=== WHAT THIS TASK INVOLVES ===
Which lines have the string "rearrange"? Copy all of them from the entries below.

=== Records excerpted from a collection ===
--
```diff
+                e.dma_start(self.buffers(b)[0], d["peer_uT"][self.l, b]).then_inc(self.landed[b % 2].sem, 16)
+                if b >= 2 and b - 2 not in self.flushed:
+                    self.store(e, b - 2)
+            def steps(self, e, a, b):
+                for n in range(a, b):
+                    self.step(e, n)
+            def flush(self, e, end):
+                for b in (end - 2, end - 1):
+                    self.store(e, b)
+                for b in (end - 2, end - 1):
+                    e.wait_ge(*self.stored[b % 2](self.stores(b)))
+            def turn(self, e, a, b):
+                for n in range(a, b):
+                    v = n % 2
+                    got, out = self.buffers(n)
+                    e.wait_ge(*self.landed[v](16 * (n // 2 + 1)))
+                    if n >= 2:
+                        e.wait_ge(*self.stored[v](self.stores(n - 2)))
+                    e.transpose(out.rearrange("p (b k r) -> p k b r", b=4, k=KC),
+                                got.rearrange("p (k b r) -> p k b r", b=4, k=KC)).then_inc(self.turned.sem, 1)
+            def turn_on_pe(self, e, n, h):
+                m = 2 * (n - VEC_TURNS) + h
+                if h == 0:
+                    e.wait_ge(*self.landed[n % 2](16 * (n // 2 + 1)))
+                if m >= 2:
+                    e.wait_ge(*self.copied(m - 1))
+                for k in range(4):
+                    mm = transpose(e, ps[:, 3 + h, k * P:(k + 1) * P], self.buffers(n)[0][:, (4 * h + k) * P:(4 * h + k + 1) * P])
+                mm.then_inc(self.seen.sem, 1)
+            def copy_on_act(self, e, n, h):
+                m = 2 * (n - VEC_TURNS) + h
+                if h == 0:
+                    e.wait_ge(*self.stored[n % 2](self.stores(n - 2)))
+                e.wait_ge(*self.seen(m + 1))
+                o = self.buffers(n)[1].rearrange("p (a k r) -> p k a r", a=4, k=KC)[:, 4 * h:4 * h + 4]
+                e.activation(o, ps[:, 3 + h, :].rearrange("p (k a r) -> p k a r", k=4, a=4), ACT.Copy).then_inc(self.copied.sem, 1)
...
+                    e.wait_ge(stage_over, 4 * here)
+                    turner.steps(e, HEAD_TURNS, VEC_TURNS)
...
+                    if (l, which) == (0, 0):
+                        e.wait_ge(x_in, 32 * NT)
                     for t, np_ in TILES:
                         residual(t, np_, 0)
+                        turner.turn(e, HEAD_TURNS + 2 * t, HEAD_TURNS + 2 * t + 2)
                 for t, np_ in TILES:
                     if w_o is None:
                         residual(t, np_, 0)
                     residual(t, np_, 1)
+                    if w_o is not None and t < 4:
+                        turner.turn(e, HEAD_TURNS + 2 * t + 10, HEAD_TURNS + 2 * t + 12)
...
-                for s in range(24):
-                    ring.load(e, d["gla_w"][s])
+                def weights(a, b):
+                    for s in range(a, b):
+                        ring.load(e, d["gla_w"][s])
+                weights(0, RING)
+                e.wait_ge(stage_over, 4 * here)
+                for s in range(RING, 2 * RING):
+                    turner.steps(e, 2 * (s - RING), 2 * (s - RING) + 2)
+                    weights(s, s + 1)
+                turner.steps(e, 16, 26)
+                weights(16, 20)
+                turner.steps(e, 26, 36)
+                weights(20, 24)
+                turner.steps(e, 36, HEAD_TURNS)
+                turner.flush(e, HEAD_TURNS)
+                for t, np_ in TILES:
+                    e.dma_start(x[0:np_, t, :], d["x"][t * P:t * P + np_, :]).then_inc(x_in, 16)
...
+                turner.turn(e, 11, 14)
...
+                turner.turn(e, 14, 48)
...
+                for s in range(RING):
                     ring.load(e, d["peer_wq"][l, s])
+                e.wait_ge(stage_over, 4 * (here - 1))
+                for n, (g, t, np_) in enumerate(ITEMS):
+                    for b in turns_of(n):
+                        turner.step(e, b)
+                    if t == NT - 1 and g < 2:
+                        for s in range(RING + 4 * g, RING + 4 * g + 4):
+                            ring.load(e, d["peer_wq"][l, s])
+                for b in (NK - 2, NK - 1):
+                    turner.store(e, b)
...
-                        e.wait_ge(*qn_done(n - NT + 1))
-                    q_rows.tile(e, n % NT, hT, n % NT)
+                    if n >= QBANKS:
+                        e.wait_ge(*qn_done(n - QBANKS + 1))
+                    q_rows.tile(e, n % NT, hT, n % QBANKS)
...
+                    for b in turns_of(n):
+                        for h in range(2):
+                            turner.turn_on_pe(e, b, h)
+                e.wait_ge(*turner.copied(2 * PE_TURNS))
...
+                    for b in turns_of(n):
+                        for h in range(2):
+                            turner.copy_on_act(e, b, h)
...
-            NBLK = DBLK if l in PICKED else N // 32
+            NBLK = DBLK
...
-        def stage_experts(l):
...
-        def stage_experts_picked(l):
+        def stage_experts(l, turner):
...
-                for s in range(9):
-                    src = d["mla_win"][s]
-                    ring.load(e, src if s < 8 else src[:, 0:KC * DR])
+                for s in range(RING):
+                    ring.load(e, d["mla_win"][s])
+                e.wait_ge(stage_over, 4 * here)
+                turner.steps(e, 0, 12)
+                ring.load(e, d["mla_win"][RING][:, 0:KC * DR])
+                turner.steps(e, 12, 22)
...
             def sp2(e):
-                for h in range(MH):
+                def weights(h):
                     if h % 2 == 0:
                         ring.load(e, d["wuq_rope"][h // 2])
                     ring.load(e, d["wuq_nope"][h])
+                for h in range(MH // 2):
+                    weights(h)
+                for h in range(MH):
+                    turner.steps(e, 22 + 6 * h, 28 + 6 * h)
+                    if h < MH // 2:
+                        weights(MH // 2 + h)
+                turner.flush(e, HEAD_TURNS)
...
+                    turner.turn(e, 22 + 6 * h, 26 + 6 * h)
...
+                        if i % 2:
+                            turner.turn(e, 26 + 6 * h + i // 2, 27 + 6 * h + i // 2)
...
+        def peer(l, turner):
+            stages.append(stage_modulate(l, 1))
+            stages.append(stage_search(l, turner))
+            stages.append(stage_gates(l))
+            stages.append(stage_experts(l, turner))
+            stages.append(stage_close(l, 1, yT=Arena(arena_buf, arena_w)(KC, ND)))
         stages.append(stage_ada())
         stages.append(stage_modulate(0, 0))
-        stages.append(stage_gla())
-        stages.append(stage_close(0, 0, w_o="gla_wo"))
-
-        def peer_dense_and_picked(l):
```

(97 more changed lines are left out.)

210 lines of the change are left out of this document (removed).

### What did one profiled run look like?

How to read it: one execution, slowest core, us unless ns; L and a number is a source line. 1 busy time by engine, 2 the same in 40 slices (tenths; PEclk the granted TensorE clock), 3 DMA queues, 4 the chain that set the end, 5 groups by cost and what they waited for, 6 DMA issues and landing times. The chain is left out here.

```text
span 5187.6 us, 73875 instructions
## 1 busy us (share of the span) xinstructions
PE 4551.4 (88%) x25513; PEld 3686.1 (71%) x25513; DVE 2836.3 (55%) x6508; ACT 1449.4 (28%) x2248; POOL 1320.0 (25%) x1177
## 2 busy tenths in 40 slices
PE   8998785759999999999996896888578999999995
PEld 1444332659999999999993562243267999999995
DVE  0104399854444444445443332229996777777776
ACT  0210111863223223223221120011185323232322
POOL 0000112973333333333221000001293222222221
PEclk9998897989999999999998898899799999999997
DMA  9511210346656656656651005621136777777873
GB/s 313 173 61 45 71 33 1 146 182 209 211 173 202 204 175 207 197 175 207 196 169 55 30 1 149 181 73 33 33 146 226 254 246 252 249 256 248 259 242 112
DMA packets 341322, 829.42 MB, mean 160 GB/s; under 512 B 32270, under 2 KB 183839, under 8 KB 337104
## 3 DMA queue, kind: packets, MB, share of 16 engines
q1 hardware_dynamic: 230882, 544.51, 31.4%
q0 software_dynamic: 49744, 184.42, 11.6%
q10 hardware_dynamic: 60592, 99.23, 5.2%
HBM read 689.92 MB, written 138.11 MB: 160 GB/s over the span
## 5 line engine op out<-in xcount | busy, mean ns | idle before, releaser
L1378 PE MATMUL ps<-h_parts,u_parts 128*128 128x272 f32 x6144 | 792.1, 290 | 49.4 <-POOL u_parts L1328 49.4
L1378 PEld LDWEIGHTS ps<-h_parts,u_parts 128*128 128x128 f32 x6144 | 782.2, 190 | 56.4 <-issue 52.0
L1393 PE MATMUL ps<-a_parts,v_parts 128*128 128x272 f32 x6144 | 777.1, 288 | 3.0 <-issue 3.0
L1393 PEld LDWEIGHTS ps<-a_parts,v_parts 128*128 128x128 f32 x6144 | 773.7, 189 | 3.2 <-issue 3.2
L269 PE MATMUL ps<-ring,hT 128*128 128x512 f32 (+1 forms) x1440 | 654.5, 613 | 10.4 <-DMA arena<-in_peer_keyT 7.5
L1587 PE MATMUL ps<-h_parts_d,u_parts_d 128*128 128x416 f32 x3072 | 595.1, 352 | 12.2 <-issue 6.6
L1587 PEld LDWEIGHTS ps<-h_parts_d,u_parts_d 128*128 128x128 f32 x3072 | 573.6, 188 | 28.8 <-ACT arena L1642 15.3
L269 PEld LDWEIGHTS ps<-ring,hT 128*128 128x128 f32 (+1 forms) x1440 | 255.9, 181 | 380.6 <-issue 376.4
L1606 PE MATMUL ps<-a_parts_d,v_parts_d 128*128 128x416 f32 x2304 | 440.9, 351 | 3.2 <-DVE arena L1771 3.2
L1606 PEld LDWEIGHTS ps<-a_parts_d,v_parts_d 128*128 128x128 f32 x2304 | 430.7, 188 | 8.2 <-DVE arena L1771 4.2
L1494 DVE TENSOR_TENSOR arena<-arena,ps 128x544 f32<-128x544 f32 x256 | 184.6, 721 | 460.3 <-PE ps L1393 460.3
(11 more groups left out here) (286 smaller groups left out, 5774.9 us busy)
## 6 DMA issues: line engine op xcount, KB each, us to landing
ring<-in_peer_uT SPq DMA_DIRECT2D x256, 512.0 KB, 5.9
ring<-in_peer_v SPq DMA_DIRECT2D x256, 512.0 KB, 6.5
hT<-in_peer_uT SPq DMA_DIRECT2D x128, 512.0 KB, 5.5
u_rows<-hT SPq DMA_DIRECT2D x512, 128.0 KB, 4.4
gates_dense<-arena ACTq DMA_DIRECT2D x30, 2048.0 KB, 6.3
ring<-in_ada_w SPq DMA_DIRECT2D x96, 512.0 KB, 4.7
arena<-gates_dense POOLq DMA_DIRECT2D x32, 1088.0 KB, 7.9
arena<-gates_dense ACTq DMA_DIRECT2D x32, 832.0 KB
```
--
=== SOLUTION TO THIS PROBLEM ===
+                    e.transpose(out.rearrange("p (b k r) -> p k b r", b=4, k=KC),
+                                got.rearrange("p (k b r) -> p k b r", b=4, k=KC)).then_inc(self.turned.sem, 1)
+                o = self.buffers(n)[1].rearrange("p (a k r) -> p k a r", a=4, k=KC)[:, 4 * h:4 * h + 4]
+                e.activation(o, ps[:, 3 + h, :].rearrange("p (k a r) -> p k a r", k=4, a=4), ACT.Copy).then_inc(self.copied.sem, 1)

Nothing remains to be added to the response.